Print the lines that run from the line with "[8, 128, 2048]." to the line with "handles only the", keeping both end lines, exactly as they appear in the entries below, and nothing else.

++++ Supplied entries ++++

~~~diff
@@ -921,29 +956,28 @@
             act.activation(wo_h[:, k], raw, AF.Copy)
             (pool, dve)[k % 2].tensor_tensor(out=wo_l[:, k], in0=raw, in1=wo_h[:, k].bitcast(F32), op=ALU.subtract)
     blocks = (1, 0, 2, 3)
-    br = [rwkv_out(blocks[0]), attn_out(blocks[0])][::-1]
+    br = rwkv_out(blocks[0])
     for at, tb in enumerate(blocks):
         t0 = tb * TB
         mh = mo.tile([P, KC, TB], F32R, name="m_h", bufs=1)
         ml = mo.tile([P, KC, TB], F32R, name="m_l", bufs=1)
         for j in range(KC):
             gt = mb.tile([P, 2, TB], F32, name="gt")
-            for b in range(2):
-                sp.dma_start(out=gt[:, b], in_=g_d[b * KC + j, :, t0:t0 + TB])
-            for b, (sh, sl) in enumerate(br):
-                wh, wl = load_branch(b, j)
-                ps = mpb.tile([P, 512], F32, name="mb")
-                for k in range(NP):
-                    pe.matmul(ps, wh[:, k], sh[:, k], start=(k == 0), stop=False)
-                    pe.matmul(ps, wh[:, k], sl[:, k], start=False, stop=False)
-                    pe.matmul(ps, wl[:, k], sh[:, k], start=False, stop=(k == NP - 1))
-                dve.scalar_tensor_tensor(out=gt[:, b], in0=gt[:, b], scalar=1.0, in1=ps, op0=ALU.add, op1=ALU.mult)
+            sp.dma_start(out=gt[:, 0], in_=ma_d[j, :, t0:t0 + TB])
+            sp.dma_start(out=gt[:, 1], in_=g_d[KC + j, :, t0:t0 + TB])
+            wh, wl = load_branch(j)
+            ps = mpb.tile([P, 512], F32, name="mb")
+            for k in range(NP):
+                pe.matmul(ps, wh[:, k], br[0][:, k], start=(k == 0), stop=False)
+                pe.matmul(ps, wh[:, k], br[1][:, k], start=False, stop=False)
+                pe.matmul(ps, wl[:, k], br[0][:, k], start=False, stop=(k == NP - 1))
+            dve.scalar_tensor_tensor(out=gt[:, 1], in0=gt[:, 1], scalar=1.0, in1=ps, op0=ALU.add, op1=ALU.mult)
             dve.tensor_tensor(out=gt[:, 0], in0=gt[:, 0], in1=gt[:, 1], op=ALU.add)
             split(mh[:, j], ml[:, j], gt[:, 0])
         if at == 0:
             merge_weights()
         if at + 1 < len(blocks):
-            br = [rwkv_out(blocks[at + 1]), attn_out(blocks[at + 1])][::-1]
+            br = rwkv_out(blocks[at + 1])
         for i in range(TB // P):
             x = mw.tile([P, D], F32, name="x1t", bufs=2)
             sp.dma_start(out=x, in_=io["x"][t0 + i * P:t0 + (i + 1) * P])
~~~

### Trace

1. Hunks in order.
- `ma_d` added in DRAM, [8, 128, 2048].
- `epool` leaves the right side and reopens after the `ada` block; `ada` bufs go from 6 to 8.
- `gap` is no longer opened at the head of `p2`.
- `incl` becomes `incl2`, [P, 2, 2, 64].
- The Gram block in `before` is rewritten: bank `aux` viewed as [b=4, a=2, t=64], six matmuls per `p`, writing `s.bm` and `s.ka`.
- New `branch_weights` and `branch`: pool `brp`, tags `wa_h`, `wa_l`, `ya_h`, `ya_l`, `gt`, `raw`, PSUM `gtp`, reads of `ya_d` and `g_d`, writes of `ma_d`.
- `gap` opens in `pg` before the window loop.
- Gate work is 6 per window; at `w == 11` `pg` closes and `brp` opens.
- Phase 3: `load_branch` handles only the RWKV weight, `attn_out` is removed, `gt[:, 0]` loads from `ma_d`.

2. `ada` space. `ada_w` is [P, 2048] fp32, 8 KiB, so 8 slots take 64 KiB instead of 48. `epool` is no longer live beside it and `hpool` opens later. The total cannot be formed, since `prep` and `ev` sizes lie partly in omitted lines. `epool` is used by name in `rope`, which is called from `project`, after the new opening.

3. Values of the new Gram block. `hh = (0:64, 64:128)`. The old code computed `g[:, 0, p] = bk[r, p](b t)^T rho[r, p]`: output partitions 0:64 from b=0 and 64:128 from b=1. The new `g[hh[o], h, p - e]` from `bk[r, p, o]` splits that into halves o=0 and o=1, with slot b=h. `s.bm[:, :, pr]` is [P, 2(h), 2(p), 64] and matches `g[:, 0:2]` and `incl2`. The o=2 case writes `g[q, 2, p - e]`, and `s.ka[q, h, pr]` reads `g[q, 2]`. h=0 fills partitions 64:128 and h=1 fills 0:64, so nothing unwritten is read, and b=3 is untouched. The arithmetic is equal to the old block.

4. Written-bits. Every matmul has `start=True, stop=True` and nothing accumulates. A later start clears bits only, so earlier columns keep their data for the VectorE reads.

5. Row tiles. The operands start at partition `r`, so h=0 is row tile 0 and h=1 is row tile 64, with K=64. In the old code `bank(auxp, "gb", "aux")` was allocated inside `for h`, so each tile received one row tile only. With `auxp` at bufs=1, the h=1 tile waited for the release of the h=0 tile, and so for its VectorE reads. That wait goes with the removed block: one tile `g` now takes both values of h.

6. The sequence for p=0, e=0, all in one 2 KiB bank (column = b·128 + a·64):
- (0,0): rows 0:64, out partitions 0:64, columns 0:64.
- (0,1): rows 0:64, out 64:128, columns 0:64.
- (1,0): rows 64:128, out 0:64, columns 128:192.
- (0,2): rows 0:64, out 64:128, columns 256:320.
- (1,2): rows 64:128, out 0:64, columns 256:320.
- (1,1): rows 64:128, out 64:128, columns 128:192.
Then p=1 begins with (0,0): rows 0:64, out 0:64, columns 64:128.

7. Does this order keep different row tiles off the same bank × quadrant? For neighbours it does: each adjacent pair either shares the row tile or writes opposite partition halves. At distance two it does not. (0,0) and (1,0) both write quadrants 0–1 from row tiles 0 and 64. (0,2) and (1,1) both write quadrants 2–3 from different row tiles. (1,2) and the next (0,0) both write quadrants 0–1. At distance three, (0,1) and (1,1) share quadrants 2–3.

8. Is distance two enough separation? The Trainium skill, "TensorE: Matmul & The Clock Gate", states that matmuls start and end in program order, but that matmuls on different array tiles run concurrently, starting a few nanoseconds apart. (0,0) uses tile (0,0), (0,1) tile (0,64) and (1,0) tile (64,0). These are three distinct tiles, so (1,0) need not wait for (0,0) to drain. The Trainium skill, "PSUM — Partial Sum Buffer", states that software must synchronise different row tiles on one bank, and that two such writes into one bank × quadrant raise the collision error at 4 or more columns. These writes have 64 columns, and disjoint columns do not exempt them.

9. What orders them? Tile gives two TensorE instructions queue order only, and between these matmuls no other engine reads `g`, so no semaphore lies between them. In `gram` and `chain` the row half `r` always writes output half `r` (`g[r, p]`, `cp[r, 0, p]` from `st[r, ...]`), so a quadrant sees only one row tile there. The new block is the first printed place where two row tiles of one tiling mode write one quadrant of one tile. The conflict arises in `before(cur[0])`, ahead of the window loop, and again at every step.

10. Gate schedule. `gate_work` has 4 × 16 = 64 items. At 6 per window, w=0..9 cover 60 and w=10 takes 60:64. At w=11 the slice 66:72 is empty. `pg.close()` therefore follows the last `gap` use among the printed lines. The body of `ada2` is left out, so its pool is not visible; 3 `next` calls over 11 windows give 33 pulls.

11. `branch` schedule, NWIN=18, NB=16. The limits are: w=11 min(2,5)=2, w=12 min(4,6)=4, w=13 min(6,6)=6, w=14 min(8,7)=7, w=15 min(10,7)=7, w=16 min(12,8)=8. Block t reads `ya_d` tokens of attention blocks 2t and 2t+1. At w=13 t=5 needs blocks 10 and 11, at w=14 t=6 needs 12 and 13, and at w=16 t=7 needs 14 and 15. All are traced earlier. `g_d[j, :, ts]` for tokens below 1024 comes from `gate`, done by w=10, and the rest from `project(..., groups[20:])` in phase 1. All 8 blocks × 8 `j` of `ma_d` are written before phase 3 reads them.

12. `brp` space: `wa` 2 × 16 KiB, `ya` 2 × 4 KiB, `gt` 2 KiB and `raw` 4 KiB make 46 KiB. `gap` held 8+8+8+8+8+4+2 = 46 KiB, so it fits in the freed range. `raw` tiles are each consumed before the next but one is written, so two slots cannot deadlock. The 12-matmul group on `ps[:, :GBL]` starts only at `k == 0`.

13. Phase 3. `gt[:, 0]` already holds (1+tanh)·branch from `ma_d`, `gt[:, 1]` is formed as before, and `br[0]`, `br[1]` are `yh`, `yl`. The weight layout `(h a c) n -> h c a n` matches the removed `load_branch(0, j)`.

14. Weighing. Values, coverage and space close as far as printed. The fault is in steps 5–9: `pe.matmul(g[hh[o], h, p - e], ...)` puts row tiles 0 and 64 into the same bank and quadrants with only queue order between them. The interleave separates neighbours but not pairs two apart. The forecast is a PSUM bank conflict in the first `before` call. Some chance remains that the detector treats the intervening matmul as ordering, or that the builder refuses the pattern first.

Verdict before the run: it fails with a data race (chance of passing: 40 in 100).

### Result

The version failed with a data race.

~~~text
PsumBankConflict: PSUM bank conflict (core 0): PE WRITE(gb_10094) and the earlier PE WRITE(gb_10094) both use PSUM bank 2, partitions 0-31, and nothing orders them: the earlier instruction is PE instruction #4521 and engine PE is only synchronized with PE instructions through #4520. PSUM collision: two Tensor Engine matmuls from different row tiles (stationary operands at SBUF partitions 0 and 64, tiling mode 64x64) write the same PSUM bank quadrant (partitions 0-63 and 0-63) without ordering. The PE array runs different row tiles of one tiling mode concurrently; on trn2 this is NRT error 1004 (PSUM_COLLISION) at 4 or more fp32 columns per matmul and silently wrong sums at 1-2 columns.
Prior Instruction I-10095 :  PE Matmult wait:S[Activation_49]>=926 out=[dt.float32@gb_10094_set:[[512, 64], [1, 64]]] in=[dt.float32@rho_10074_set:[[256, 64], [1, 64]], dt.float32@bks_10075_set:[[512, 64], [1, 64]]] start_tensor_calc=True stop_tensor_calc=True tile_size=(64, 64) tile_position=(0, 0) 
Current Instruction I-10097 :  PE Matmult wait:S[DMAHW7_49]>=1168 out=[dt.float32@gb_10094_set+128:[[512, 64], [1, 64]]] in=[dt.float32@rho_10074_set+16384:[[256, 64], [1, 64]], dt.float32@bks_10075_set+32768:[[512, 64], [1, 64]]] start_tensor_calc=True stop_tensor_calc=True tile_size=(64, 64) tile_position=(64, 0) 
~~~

++++

▶ [Solution to this exercise]:
- `ma_d` added in DRAM, [8, 128, 2048].
- `epool` leaves the right side and reopens after the `ada` block; `ada` bufs go from 6 to 8.
- `gap` is no longer opened at the head of `p2`.
- `incl` becomes `incl2`, [P, 2, 2, 64].
- The Gram block in `before` is rewritten: bank `aux` viewed as [b=4, a=2, t=64], six matmuls per `p`, writing `s.bm` and `s.ka`.
- New `branch_weights` and `branch`: pool `brp`, tags `wa_h`, `wa_l`, `ya_h`, `ya_l`, `gt`, `raw`, PSUM `gtp`, reads of `ya_d` and `g_d`, writes of `ma_d`.
- `gap` opens in `pg` before the window loop.
- Gate work is 6 per window; at `w == 11` `pg` closes and `brp` opens.
- Phase 3: `load_branch` handles only the RWKV weight, `attn_out` is removed, `gt[:, 0]` loads from `ma_d`.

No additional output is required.